Required work =
Here is a listing; work out how many of its lines contain the word "names", and state only that number.
_____
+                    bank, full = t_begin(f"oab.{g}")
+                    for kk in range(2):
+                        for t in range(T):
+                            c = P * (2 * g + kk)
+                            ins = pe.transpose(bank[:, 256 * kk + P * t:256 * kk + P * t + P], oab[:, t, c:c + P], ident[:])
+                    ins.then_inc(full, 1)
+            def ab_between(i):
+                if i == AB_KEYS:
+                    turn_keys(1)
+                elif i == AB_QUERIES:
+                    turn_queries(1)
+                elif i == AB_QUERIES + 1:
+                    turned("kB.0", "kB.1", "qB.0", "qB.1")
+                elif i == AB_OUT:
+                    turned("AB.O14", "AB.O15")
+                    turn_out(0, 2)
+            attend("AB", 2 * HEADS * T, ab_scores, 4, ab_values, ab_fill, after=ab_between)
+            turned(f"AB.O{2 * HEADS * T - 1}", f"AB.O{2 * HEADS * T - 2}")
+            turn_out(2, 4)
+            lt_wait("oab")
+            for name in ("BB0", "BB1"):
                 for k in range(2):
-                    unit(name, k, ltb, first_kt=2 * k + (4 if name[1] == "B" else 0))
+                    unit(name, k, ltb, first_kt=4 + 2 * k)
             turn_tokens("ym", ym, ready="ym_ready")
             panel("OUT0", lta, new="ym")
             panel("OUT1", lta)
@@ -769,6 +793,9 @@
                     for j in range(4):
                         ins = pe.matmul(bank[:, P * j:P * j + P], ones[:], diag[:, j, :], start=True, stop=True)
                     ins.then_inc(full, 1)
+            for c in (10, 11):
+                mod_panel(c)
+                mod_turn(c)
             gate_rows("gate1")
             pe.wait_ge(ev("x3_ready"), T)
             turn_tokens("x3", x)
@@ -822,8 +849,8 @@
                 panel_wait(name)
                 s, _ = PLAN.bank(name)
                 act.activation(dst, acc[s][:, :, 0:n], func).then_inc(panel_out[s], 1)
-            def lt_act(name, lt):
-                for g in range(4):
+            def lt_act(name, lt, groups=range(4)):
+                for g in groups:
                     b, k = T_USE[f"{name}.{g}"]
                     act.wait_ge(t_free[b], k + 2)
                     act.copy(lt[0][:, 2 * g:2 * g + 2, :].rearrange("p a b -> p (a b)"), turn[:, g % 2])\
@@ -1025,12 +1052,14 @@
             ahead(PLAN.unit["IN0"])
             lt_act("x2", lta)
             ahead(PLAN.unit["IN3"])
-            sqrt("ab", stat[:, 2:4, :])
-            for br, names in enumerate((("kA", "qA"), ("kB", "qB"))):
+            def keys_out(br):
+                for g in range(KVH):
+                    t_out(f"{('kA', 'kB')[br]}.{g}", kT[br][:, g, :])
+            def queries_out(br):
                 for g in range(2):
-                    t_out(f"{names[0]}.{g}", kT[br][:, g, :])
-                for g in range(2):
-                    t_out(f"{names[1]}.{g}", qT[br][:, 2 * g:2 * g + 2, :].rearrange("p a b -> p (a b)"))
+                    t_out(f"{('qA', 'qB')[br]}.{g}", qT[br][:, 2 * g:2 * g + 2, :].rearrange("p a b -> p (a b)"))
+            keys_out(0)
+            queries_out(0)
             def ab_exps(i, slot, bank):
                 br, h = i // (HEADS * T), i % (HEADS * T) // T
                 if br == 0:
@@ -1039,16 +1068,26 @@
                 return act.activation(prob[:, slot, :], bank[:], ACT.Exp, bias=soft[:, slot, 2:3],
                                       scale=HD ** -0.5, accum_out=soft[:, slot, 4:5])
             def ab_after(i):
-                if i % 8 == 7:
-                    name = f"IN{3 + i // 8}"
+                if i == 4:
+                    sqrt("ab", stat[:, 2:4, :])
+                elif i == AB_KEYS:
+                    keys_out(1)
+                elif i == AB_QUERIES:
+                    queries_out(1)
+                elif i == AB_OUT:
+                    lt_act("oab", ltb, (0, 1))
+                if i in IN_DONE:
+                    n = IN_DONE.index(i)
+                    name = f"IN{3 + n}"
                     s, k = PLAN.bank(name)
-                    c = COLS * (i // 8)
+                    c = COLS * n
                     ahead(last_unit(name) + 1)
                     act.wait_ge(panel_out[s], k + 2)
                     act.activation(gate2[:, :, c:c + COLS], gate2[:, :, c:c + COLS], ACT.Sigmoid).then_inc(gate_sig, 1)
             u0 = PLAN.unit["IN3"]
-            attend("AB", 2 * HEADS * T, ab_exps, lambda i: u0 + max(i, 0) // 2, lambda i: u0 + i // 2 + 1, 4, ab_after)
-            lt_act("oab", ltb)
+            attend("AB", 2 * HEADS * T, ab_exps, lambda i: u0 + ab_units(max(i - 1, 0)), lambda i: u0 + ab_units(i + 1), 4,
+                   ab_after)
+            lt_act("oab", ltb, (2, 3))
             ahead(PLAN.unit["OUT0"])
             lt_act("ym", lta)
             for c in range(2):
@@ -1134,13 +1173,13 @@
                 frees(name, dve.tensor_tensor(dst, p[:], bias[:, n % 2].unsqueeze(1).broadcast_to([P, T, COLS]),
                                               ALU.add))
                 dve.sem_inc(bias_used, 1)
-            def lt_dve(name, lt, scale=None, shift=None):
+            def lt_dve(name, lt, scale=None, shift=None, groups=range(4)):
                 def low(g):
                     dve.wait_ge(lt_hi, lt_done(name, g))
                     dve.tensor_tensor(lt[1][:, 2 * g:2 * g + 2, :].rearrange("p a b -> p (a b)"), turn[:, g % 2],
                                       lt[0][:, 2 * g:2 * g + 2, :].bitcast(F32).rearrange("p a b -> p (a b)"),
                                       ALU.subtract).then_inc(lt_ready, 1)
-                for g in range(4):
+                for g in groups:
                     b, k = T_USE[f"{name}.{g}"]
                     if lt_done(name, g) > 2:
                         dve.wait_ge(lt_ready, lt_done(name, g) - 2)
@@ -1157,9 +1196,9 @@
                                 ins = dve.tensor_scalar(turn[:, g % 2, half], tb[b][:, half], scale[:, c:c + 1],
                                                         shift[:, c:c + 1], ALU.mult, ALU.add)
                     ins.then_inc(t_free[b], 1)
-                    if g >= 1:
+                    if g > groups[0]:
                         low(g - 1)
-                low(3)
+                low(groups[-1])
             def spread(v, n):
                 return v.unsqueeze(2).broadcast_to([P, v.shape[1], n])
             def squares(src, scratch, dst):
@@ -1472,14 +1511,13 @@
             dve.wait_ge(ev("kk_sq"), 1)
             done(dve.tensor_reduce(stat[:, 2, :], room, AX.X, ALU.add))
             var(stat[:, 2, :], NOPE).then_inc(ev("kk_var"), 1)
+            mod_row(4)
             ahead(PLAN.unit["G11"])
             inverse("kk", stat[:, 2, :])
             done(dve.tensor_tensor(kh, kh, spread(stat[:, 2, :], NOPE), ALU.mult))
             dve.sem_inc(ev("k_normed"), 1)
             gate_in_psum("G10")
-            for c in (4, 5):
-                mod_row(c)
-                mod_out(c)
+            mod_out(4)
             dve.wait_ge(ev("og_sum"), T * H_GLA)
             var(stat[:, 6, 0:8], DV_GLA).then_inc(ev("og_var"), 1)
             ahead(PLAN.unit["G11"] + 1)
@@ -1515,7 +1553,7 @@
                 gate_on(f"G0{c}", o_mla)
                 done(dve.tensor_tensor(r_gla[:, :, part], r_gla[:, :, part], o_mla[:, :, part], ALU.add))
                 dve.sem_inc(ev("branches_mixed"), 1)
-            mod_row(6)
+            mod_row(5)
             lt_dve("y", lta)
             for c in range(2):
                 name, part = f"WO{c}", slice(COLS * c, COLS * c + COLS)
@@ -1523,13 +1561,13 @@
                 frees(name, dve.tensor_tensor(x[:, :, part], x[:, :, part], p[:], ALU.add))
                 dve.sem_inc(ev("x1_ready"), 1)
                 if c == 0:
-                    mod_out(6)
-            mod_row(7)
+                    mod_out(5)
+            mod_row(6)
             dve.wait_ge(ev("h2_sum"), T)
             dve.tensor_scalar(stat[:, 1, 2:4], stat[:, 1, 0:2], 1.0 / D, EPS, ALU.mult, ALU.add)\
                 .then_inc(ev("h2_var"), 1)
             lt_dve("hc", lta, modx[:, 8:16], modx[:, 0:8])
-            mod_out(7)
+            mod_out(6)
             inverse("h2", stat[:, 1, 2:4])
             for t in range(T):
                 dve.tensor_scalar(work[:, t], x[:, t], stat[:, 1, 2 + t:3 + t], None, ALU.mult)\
_____
Output =
3